DATASET EXTRACT:

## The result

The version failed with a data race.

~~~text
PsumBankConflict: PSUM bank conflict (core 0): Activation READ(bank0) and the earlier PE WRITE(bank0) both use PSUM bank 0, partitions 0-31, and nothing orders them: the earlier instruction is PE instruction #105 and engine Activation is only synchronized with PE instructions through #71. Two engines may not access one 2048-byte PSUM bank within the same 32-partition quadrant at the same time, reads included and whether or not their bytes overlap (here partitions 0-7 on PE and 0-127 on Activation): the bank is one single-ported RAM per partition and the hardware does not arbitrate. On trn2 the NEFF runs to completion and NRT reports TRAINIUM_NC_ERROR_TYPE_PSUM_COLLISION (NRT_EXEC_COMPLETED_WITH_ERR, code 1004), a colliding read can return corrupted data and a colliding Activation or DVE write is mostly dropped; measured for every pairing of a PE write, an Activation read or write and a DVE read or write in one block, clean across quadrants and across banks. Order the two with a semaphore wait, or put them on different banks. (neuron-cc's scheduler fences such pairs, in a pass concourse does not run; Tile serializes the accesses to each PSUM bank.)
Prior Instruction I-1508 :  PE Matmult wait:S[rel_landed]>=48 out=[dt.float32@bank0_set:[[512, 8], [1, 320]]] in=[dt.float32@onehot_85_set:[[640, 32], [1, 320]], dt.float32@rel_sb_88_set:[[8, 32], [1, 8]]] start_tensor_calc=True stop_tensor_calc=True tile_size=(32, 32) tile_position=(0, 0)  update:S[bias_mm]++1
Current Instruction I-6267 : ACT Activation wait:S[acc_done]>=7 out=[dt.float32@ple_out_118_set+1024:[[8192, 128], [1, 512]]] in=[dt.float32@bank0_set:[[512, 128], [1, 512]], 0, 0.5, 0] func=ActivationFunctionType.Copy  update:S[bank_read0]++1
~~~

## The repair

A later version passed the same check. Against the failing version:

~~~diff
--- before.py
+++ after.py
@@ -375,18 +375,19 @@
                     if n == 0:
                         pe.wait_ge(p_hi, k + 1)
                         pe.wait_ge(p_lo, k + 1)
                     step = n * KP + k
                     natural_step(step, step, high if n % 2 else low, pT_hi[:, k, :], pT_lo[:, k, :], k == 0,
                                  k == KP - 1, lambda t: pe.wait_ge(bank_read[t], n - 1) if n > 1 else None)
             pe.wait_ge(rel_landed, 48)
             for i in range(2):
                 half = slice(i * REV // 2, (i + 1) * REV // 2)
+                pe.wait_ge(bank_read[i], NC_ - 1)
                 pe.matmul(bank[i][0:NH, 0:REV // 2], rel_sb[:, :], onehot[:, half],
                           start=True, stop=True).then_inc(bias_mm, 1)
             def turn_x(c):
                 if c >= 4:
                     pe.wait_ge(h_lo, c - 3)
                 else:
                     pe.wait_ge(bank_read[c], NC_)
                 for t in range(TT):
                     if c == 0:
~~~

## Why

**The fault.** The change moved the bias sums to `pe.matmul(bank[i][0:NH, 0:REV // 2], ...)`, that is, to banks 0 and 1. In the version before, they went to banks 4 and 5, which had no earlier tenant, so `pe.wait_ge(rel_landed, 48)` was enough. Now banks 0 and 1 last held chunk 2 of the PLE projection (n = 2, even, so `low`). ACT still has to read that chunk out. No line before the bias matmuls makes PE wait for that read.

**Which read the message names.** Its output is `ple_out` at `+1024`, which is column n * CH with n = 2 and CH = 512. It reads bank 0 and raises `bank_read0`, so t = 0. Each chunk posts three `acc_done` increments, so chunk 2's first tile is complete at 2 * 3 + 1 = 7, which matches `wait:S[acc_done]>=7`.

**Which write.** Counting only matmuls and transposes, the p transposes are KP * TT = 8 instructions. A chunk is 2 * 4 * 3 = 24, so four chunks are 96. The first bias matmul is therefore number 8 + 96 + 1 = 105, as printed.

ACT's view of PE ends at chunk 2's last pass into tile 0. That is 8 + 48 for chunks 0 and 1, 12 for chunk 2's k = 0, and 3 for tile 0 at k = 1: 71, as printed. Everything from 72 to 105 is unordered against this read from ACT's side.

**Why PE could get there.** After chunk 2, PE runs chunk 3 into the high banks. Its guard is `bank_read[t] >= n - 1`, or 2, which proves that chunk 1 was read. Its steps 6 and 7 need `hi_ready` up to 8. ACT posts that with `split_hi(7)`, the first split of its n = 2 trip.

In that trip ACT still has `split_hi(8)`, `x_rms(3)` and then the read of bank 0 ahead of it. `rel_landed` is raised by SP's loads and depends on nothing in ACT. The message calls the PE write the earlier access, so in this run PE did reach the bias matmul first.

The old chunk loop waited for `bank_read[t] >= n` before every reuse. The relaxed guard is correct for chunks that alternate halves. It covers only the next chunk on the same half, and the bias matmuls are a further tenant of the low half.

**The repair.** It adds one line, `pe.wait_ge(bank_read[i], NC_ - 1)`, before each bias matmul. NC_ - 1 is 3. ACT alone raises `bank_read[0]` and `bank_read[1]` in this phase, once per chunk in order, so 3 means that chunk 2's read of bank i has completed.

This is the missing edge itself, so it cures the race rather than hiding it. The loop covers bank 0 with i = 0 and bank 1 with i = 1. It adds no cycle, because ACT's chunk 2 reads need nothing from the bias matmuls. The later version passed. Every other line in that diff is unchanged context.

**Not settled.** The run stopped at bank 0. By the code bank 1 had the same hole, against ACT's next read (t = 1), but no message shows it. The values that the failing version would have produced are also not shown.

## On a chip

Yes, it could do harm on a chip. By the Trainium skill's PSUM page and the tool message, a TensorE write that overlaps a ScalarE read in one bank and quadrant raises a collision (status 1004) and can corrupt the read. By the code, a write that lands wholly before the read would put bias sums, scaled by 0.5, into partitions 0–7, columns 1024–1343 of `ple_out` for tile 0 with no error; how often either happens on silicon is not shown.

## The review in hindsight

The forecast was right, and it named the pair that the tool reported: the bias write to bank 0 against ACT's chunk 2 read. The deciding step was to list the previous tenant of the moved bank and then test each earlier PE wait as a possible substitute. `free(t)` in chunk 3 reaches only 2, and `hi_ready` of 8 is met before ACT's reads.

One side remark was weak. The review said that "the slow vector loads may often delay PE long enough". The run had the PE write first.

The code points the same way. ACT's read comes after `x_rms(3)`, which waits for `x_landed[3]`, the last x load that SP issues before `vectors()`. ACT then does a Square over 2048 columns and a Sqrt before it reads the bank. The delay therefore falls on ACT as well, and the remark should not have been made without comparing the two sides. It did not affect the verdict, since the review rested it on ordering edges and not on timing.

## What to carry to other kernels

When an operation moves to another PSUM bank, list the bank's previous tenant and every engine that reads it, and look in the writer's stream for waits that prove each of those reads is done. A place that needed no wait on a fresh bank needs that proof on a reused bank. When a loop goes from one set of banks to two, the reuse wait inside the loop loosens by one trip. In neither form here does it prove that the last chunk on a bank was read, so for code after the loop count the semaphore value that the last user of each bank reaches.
...
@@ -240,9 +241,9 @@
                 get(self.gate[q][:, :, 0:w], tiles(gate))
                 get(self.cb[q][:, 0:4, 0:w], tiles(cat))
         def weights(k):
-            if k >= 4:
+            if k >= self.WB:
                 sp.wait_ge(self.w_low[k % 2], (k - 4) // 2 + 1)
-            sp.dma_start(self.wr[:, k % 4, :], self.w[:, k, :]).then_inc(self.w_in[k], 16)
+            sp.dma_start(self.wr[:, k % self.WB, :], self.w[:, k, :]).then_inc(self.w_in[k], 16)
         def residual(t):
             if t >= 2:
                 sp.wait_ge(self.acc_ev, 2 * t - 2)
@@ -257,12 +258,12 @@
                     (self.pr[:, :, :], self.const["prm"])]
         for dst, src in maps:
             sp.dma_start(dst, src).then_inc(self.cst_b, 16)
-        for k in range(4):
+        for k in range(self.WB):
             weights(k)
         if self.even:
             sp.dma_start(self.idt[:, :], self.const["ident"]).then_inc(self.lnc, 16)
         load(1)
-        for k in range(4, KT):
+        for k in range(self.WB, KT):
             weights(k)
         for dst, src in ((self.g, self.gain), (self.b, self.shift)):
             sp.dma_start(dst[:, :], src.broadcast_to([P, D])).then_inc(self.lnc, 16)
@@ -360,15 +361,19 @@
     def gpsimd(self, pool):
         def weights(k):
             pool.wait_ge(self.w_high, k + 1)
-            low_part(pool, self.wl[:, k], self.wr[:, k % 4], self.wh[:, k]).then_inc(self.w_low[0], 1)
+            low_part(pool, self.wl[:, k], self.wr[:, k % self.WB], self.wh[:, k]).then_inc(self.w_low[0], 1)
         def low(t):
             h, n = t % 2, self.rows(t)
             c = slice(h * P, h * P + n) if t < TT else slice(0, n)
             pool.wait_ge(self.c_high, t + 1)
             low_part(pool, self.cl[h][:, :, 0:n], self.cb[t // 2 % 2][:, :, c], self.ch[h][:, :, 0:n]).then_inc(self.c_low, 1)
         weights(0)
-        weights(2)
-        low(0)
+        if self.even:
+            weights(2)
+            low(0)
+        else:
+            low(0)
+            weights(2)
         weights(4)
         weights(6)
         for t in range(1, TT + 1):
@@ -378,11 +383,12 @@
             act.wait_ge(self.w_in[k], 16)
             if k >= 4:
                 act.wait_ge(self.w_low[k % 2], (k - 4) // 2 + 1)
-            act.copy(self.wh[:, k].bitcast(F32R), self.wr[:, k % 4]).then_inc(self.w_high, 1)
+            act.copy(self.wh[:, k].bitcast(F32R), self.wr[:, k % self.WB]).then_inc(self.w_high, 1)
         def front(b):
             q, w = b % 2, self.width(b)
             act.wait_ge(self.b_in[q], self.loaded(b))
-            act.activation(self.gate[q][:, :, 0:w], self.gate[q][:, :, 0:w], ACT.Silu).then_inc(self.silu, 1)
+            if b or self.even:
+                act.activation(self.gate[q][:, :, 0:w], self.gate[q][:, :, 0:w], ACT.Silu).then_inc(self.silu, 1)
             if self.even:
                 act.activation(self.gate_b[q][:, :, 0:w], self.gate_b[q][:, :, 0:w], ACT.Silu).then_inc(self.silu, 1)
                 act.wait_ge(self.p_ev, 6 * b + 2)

ASSIGNMENT: Your task is to copy each line of the material that contains the word "bitcast".

EXERCISE RESPONSE:
-            act.copy(self.wh[:, k].bitcast(F32R), self.wr[:, k % 4]).then_inc(self.w_high, 1)
+            act.copy(self.wh[:, k].bitcast(F32R), self.wr[:, k % self.WB]).then_inc(self.w_high, 1)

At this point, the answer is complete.